▶ [About this task]
Please return every line of the records below that contains the word "sync".
=== Exercise input ===
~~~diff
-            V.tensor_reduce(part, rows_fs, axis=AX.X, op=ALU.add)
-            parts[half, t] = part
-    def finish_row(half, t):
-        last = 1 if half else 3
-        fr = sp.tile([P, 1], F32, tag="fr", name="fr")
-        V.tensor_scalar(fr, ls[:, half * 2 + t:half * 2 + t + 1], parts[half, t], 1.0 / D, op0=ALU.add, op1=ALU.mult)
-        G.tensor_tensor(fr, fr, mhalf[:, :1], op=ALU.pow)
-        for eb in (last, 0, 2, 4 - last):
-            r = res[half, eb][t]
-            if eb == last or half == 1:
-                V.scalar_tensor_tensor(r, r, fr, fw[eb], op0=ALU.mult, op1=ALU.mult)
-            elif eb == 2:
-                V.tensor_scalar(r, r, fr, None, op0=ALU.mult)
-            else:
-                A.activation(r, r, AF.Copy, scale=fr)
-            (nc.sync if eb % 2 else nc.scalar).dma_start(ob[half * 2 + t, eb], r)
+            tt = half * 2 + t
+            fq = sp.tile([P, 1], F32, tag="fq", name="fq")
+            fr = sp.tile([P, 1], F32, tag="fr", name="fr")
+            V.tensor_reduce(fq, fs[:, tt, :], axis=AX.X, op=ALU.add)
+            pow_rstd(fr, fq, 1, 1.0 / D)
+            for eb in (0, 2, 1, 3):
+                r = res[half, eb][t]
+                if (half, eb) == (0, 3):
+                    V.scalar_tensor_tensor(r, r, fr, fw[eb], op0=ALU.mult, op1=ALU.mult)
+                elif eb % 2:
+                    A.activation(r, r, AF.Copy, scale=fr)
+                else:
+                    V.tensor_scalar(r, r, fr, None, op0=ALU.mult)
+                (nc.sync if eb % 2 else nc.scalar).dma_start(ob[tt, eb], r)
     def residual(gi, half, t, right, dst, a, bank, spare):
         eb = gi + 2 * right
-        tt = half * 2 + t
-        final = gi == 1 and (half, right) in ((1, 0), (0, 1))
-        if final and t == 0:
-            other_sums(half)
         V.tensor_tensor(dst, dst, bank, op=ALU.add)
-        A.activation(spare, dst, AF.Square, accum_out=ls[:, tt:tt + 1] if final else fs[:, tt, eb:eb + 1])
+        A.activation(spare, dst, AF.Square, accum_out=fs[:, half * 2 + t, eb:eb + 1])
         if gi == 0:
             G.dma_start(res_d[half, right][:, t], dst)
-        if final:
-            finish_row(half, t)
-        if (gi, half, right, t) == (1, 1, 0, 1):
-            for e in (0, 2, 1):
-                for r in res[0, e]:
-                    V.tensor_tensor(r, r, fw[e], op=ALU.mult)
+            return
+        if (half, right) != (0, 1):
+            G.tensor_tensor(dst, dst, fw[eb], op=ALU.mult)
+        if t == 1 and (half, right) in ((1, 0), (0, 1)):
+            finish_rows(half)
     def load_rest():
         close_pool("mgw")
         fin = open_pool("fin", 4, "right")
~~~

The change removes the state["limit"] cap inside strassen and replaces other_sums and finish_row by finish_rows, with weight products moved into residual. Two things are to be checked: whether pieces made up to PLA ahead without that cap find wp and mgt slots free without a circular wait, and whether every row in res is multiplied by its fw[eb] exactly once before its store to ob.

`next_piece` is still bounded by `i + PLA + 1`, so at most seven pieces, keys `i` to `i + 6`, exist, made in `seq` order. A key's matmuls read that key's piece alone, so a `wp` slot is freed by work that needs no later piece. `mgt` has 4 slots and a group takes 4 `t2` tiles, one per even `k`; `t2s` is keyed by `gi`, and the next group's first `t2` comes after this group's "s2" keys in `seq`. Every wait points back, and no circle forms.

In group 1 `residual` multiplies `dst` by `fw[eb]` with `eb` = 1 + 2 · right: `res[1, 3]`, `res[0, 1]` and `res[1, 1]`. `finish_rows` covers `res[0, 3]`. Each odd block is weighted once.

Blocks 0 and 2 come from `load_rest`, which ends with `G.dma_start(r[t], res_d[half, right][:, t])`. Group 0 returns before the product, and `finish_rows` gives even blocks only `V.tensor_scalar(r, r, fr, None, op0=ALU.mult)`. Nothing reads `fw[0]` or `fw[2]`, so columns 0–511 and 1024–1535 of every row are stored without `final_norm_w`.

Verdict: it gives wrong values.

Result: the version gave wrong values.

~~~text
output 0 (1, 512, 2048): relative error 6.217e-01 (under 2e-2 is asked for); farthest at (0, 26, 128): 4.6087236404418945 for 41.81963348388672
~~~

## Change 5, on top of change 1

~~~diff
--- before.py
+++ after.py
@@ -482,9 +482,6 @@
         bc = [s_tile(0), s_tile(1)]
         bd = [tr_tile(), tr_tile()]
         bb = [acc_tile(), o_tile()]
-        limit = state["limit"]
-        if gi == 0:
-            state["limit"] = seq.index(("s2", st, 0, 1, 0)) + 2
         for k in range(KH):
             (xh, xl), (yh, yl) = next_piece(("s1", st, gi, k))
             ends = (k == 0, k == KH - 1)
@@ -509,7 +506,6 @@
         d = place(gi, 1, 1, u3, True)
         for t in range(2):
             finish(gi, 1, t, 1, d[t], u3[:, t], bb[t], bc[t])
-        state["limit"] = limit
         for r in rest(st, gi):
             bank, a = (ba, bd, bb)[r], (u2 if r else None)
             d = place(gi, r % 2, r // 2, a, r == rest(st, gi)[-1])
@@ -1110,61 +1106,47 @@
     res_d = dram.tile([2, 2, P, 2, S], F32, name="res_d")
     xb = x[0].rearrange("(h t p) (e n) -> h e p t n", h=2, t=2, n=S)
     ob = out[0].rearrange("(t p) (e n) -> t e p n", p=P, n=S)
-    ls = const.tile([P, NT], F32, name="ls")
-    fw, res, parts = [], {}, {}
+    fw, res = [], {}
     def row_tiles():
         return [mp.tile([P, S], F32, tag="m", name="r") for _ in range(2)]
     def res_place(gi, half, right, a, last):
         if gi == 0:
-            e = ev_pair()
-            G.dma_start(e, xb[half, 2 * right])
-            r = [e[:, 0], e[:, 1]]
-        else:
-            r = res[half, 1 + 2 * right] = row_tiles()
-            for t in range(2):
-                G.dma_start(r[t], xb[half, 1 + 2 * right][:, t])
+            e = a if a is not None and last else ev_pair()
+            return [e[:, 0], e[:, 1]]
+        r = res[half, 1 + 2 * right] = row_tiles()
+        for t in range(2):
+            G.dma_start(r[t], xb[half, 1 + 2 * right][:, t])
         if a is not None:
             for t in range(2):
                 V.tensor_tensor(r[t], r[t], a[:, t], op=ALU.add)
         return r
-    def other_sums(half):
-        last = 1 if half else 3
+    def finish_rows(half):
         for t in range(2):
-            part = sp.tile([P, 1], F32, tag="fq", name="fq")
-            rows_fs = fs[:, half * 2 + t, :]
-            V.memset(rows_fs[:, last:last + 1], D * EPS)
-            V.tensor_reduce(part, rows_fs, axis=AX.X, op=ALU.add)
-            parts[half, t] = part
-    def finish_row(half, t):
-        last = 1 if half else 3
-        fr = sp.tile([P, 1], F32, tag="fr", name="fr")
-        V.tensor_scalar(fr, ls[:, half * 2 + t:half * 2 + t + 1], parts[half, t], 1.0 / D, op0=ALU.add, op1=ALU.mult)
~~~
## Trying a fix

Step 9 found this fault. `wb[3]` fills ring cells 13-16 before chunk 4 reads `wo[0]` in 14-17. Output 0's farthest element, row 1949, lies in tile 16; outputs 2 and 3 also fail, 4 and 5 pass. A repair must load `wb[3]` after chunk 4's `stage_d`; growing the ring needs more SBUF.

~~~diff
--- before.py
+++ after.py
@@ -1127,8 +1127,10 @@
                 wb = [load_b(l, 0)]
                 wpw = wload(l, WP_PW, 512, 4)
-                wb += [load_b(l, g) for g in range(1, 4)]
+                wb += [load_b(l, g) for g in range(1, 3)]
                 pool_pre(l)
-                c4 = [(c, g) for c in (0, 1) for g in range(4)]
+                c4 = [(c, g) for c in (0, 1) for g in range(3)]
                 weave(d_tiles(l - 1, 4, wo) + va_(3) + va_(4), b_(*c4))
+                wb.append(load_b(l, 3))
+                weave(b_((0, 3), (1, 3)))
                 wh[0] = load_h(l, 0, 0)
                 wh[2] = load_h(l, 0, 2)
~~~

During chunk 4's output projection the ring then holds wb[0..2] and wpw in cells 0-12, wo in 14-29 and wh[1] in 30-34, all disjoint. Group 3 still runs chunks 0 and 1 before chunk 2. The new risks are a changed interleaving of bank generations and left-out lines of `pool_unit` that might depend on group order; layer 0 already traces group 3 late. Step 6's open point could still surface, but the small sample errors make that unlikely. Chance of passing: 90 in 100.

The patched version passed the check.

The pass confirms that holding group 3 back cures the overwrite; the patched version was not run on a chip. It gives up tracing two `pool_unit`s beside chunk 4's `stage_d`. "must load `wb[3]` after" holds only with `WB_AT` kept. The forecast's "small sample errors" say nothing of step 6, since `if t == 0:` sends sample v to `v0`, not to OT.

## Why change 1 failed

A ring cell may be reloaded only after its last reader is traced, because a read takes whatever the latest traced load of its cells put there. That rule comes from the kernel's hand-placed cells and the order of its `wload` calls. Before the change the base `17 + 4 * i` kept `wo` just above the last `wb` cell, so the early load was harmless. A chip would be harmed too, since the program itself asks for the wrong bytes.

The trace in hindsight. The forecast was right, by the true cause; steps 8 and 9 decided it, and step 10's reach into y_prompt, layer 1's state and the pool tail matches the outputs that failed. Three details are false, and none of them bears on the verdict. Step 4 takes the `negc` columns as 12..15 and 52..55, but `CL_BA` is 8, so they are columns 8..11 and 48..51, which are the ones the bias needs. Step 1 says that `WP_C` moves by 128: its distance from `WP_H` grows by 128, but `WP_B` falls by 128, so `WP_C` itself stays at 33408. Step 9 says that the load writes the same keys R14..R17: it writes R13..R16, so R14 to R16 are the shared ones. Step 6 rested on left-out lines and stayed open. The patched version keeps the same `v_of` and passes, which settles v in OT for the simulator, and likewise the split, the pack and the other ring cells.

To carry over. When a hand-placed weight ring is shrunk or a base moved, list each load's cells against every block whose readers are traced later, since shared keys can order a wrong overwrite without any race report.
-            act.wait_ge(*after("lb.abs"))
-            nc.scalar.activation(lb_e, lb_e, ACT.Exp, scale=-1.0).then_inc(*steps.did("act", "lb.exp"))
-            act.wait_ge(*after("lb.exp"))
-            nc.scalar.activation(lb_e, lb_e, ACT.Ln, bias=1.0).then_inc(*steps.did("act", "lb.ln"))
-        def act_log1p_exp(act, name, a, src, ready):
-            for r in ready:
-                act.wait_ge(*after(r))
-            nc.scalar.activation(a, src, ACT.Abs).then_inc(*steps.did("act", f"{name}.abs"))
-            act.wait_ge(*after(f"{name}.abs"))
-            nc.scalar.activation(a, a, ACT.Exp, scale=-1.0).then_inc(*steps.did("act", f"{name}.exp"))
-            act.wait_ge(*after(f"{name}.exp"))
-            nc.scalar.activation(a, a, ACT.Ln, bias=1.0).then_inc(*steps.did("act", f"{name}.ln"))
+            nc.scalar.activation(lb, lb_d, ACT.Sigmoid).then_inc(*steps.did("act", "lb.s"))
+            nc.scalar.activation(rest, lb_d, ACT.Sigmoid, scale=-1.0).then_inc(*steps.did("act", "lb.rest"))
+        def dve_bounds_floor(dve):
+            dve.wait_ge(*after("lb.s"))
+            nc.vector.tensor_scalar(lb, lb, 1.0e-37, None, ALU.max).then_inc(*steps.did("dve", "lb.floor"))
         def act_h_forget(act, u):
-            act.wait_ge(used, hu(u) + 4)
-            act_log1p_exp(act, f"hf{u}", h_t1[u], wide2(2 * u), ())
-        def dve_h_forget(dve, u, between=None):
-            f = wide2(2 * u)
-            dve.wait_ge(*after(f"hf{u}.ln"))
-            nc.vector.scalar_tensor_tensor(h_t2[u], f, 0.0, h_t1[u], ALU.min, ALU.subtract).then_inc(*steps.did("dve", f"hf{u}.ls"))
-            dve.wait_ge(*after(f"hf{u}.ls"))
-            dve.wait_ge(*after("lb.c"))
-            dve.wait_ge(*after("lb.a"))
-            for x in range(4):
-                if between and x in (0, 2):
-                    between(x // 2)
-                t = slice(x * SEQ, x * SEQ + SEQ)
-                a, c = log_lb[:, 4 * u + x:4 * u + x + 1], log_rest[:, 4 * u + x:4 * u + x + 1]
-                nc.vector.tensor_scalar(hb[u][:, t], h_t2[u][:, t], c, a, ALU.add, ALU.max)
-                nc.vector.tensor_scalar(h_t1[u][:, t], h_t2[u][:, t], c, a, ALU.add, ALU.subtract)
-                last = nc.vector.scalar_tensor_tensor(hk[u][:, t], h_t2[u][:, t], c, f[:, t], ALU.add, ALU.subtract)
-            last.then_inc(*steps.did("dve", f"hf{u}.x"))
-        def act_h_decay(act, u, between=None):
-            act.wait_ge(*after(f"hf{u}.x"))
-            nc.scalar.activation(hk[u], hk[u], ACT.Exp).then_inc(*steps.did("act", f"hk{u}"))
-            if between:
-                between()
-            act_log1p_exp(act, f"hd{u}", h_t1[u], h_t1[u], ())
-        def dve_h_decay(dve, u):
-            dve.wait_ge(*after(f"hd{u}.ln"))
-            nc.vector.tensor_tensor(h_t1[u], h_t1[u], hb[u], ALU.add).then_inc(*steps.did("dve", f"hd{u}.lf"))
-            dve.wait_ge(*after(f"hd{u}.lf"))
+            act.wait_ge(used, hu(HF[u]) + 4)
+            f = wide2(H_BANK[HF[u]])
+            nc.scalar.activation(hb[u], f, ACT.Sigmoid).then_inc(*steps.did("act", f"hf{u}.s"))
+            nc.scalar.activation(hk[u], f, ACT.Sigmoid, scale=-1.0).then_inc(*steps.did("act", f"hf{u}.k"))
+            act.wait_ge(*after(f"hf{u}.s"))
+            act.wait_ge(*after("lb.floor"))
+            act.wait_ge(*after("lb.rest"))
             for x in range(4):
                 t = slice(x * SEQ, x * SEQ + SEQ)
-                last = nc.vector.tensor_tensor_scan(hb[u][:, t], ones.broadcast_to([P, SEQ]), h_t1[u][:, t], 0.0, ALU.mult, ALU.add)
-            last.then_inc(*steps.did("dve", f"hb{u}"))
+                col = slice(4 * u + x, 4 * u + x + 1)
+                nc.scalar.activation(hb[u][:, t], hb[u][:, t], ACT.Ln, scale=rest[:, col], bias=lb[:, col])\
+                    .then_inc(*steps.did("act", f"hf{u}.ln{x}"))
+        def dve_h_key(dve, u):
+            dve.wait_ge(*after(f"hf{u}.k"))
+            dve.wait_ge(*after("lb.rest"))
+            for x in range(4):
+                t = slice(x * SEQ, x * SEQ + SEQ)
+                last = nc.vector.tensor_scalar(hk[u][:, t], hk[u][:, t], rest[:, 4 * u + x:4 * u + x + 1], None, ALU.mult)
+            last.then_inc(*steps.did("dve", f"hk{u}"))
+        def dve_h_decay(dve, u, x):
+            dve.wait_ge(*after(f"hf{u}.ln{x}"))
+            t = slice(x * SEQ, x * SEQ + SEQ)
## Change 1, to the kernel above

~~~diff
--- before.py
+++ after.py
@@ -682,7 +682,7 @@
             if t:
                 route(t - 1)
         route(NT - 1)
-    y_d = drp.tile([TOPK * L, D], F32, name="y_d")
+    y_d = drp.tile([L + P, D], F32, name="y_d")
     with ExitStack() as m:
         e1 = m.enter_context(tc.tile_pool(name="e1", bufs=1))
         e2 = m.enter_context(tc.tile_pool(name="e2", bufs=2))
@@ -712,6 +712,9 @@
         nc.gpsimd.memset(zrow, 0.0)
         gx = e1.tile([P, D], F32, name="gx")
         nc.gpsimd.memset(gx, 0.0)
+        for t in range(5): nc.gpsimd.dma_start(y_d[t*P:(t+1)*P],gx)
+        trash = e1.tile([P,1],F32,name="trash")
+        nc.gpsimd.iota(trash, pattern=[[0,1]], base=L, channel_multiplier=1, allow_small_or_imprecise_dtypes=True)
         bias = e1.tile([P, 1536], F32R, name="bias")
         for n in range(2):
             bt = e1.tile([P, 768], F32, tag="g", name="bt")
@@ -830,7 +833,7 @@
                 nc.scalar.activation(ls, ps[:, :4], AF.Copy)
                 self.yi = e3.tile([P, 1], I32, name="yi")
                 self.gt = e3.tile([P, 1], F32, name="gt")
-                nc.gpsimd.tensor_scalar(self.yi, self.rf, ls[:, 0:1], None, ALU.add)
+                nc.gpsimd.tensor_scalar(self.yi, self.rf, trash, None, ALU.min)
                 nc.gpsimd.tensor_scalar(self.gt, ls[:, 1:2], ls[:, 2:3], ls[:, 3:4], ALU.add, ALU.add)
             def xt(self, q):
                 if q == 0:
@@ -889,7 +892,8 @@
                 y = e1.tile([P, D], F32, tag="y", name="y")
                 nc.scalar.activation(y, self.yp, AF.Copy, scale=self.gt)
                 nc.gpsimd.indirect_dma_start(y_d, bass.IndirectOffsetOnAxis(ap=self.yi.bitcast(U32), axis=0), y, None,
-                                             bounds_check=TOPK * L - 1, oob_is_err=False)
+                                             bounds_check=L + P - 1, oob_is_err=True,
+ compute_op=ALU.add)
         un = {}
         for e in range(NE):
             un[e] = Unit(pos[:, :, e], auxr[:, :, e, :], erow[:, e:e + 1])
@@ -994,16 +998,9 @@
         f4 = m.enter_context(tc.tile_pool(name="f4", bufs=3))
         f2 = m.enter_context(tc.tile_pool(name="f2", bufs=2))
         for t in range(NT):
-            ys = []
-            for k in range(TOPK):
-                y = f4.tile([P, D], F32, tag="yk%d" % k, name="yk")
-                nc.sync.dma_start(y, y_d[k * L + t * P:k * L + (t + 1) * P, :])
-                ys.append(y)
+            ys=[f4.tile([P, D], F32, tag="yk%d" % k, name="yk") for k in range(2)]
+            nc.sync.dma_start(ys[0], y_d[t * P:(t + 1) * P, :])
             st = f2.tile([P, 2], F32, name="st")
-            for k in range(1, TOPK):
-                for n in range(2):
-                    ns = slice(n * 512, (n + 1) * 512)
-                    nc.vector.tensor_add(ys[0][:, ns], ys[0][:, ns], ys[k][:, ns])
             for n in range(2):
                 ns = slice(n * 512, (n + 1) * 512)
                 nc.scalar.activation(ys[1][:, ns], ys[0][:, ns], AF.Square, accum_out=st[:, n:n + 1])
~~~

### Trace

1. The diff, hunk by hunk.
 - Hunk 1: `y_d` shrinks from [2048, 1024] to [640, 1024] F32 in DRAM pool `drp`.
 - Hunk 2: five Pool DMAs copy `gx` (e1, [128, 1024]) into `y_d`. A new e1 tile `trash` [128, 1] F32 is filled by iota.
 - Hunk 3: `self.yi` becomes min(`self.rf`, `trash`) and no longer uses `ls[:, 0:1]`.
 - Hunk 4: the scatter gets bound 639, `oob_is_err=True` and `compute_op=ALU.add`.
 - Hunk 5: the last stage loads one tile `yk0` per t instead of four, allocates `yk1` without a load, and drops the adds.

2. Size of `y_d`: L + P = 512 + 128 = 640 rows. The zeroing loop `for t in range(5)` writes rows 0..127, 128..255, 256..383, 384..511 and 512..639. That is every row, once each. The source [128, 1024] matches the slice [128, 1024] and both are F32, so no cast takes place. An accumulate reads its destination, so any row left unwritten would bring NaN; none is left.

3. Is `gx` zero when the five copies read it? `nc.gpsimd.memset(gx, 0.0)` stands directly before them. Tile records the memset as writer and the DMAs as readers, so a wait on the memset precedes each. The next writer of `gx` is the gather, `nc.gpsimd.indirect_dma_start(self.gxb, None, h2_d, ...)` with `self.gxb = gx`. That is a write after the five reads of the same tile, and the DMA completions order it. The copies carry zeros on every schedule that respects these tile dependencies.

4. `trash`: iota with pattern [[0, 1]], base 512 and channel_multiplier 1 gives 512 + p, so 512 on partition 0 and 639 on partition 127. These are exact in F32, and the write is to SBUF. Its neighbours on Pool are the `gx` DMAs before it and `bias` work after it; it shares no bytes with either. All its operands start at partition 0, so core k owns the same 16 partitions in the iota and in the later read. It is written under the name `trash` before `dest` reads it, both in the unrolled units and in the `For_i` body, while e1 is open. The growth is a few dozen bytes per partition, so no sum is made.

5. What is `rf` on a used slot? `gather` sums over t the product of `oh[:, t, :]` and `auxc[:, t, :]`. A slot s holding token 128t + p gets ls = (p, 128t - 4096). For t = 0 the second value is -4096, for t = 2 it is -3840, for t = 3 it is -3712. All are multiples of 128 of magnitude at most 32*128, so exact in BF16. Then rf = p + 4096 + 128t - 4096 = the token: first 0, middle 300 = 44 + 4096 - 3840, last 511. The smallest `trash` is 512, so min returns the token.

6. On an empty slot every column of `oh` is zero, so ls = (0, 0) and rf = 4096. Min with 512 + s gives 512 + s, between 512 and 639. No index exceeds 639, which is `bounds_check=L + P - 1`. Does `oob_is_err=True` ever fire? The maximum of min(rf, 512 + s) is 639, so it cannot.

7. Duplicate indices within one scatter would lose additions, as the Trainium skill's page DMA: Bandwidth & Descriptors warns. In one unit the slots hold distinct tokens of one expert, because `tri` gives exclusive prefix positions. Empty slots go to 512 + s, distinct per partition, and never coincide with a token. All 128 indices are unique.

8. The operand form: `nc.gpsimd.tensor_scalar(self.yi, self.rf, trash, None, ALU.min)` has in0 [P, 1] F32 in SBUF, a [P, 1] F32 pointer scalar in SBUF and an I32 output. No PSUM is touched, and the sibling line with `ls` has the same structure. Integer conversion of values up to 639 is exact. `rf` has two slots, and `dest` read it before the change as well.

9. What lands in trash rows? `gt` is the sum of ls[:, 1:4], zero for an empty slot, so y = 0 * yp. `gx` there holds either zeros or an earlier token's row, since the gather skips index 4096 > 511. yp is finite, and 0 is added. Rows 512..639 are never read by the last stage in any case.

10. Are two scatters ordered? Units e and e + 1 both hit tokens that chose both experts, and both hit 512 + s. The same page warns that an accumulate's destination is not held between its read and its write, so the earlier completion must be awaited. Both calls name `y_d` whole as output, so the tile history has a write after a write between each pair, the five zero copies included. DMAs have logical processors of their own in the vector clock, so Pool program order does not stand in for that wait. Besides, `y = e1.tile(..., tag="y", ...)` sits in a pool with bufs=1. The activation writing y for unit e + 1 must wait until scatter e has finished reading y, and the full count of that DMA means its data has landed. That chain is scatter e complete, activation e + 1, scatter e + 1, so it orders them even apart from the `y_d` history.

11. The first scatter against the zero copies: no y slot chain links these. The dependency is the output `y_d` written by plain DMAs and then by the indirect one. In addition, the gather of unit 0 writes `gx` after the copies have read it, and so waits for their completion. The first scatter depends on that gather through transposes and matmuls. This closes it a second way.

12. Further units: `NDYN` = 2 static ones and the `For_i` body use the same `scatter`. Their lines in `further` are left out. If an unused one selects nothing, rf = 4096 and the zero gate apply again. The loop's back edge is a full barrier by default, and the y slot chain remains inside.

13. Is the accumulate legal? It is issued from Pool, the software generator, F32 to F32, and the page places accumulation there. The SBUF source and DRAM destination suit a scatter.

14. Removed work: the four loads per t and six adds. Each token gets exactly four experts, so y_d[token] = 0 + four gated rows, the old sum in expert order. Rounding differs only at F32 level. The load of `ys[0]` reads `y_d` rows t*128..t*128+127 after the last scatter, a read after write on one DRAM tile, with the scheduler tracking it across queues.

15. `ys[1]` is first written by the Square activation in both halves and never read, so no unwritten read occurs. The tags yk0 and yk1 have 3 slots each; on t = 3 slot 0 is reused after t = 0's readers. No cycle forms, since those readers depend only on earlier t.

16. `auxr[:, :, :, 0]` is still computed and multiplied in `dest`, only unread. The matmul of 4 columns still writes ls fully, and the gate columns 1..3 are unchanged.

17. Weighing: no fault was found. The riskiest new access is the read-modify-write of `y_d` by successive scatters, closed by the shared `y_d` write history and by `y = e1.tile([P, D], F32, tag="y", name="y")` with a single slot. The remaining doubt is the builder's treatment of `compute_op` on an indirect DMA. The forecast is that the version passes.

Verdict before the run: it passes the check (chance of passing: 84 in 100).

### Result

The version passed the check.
===
▶ [Finished task]
-            (nc.sync if eb % 2 else nc.scalar).dma_start(ob[half * 2 + t, eb], r)
+                (nc.sync if eb % 2 else nc.scalar).dma_start(ob[tt, eb], r)
-                nc.sync.dma_start(y, y_d[k * L + t * P:k * L + (t + 1) * P, :])
+            nc.sync.dma_start(ys[0], y_d[t * P:(t + 1) * P, :])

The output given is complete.